**What is needed:** Only the lines below starting at the one containing "5. Accumulating DMA." and ending at the one containing "reaching 46 of 42." belong in the answer, each copied exactly.

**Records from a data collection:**
# # # # #

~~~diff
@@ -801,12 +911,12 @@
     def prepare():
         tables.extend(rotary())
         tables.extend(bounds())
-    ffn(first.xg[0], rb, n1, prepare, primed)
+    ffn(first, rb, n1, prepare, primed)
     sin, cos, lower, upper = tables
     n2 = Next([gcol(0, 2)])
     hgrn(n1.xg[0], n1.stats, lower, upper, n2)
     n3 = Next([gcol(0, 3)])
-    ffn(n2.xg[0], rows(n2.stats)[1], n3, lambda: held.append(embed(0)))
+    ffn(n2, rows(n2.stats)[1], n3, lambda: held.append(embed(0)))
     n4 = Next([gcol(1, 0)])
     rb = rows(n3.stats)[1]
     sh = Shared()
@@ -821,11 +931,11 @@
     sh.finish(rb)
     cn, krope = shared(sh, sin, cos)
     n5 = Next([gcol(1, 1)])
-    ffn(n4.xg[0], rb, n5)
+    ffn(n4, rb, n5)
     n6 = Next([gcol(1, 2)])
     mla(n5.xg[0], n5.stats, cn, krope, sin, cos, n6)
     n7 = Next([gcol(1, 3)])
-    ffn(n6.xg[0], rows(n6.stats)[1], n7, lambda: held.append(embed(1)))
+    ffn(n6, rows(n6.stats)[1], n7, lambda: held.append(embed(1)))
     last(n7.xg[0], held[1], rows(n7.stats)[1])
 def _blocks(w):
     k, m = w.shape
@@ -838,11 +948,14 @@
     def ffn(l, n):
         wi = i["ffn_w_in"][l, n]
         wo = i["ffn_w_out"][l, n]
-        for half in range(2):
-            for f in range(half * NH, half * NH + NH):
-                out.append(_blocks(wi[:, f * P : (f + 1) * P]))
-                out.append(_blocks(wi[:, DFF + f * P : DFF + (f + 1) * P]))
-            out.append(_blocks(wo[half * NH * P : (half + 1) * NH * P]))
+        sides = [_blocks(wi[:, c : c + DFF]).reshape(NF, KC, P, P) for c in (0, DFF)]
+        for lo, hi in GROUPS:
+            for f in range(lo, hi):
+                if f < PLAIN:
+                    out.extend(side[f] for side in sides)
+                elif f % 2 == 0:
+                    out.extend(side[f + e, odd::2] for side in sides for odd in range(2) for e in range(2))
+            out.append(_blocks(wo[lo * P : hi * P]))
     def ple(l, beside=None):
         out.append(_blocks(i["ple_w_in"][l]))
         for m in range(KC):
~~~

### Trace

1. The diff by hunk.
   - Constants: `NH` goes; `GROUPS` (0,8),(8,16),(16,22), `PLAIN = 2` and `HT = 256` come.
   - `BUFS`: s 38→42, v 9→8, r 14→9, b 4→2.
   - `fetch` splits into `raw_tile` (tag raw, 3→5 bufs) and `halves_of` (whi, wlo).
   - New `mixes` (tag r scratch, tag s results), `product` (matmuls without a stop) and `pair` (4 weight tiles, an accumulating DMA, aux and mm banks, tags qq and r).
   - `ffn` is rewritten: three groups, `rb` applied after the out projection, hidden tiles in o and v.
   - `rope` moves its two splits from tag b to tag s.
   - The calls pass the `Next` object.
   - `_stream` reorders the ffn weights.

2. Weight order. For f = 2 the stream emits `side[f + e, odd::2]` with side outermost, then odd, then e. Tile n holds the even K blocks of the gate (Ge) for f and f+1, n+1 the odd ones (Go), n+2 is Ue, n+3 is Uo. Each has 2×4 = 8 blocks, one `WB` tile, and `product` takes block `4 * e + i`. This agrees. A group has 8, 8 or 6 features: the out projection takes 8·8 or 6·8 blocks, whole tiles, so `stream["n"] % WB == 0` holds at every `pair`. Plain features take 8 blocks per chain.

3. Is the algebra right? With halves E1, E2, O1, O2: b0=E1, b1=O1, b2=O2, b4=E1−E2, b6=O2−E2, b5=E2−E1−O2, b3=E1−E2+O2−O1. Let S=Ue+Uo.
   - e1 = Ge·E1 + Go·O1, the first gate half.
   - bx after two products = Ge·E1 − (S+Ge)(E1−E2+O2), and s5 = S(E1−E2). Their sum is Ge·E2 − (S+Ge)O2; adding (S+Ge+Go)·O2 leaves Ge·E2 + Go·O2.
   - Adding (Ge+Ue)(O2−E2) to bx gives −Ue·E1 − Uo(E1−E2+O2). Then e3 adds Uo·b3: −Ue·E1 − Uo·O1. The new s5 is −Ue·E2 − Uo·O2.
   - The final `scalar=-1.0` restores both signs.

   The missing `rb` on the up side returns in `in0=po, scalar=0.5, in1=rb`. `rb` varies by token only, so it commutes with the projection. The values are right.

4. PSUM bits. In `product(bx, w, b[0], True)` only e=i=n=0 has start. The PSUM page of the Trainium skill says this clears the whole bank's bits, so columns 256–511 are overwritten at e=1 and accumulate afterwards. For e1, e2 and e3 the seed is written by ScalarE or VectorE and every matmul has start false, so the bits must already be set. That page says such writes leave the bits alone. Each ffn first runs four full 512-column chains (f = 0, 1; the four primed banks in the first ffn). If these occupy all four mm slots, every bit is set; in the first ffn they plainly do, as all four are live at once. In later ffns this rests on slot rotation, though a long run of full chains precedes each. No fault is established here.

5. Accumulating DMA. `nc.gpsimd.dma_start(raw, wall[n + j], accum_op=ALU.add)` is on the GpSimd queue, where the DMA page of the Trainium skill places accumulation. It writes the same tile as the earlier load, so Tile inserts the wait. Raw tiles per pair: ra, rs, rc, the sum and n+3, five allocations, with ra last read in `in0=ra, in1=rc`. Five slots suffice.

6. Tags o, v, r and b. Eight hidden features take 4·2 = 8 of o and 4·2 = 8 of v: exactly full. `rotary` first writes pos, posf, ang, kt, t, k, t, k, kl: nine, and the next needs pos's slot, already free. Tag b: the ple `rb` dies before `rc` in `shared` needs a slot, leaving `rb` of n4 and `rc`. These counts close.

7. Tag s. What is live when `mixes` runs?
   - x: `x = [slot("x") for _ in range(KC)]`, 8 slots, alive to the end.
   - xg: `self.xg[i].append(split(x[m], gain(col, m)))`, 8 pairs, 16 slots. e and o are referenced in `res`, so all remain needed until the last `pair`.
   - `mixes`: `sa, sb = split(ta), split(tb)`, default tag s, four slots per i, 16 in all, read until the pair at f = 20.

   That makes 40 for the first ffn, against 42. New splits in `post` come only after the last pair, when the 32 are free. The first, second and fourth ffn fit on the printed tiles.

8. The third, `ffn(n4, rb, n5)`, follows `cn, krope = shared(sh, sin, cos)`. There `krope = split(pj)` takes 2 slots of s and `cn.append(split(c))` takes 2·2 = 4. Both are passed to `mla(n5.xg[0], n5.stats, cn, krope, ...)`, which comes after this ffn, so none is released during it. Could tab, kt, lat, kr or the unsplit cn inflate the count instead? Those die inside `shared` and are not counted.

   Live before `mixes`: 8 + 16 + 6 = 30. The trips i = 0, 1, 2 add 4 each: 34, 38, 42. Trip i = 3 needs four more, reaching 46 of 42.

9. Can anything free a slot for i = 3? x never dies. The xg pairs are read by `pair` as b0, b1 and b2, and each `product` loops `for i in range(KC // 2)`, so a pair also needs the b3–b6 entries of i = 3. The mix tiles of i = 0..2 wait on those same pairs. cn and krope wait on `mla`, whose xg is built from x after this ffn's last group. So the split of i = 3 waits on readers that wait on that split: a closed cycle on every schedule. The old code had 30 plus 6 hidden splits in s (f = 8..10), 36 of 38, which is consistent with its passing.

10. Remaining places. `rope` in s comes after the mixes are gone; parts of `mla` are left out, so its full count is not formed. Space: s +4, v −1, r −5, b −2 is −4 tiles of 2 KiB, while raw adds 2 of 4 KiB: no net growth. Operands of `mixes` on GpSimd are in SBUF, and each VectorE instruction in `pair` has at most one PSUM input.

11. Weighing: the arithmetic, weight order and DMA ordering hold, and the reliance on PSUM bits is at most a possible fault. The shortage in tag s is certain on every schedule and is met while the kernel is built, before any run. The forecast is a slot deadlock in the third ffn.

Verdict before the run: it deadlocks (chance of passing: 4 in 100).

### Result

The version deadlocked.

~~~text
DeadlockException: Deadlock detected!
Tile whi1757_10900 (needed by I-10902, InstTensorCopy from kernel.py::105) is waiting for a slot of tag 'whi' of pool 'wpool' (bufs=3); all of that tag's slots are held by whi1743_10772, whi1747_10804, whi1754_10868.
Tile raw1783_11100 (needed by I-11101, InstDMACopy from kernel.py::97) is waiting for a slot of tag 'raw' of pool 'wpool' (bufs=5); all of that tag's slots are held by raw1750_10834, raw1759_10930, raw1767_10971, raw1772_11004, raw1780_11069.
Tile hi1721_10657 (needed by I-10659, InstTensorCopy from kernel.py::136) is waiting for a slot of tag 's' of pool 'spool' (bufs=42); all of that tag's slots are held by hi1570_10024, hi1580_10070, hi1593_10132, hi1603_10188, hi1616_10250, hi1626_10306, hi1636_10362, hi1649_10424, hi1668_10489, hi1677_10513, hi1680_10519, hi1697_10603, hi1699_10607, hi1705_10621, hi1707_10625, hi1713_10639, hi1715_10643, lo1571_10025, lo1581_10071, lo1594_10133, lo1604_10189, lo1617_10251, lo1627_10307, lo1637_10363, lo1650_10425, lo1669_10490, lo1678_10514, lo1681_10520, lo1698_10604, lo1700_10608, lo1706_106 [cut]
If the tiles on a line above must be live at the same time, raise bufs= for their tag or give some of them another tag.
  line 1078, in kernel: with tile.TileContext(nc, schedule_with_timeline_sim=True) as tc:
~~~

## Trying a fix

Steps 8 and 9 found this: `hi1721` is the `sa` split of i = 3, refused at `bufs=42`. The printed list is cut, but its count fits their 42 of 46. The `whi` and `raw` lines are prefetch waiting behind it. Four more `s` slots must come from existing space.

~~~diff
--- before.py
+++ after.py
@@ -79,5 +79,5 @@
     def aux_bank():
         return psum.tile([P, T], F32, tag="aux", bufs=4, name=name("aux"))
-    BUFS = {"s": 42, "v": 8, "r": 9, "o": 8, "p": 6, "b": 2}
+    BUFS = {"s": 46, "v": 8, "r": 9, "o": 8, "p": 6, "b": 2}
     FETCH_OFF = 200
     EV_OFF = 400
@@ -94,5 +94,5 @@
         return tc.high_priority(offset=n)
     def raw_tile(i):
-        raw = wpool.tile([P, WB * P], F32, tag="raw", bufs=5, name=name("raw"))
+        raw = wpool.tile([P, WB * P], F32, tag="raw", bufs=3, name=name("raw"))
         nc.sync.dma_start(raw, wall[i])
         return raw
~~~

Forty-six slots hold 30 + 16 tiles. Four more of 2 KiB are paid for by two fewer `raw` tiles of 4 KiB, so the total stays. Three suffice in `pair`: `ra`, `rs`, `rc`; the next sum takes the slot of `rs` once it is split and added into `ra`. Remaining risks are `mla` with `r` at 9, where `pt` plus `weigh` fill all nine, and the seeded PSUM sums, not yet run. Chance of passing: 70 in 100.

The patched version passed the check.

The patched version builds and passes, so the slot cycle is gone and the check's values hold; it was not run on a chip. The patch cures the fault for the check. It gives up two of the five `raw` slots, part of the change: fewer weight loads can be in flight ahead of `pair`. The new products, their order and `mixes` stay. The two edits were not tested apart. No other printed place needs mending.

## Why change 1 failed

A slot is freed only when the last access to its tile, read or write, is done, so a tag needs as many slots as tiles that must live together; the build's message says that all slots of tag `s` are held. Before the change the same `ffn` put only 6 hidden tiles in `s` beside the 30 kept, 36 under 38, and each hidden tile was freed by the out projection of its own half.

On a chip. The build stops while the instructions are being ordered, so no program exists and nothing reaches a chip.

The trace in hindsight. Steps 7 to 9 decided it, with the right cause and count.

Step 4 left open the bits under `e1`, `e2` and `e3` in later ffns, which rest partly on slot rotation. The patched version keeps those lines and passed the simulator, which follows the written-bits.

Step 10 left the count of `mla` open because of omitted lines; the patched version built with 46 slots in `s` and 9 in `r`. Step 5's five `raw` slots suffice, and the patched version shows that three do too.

# # # # #

**Solution to the problem:**
5. Accumulating DMA. `nc.gpsimd.dma_start(raw, wall[n + j], accum_op=ALU.add)` is on the GpSimd queue, where the DMA page of the Trainium skill places accumulation. It writes the same tile as the earlier load, so Tile inserts the wait. Raw tiles per pair: ra, rs, rc, the sum and n+3, five allocations, with ra last read in `in0=ra, in1=rc`. Five slots suffice.

6. Tags o, v, r and b. Eight hidden features take 4·2 = 8 of o and 4·2 = 8 of v: exactly full. `rotary` first writes pos, posf, ang, kt, t, k, t, k, kl: nine, and the next needs pos's slot, already free. Tag b: the ple `rb` dies before `rc` in `shared` needs a slot, leaving `rb` of n4 and `rc`. These counts close.

7. Tag s. What is live when `mixes` runs?
   - x: `x = [slot("x") for _ in range(KC)]`, 8 slots, alive to the end.
   - xg: `self.xg[i].append(split(x[m], gain(col, m)))`, 8 pairs, 16 slots. e and o are referenced in `res`, so all remain needed until the last `pair`.
   - `mixes`: `sa, sb = split(ta), split(tb)`, default tag s, four slots per i, 16 in all, read until the pair at f = 20.

   That makes 40 for the first ffn, against 42. New splits in `post` come only after the last pair, when the 32 are free. The first, second and fourth ffn fit on the printed tiles.

8. The third, `ffn(n4, rb, n5)`, follows `cn, krope = shared(sh, sin, cos)`. There `krope = split(pj)` takes 2 slots of s and `cn.append(split(c))` takes 2·2 = 4. Both are passed to `mla(n5.xg[0], n5.stats, cn, krope, ...)`, which comes after this ffn, so none is released during it. Could tab, kt, lat, kr or the unsplit cn inflate the count instead? Those die inside `shared` and are not counted.

   Live before `mixes`: 8 + 16 + 6 = 30. The trips i = 0, 1, 2 add 4 each: 34, 38, 42. Trip i = 3 needs four more, reaching 46 of 42.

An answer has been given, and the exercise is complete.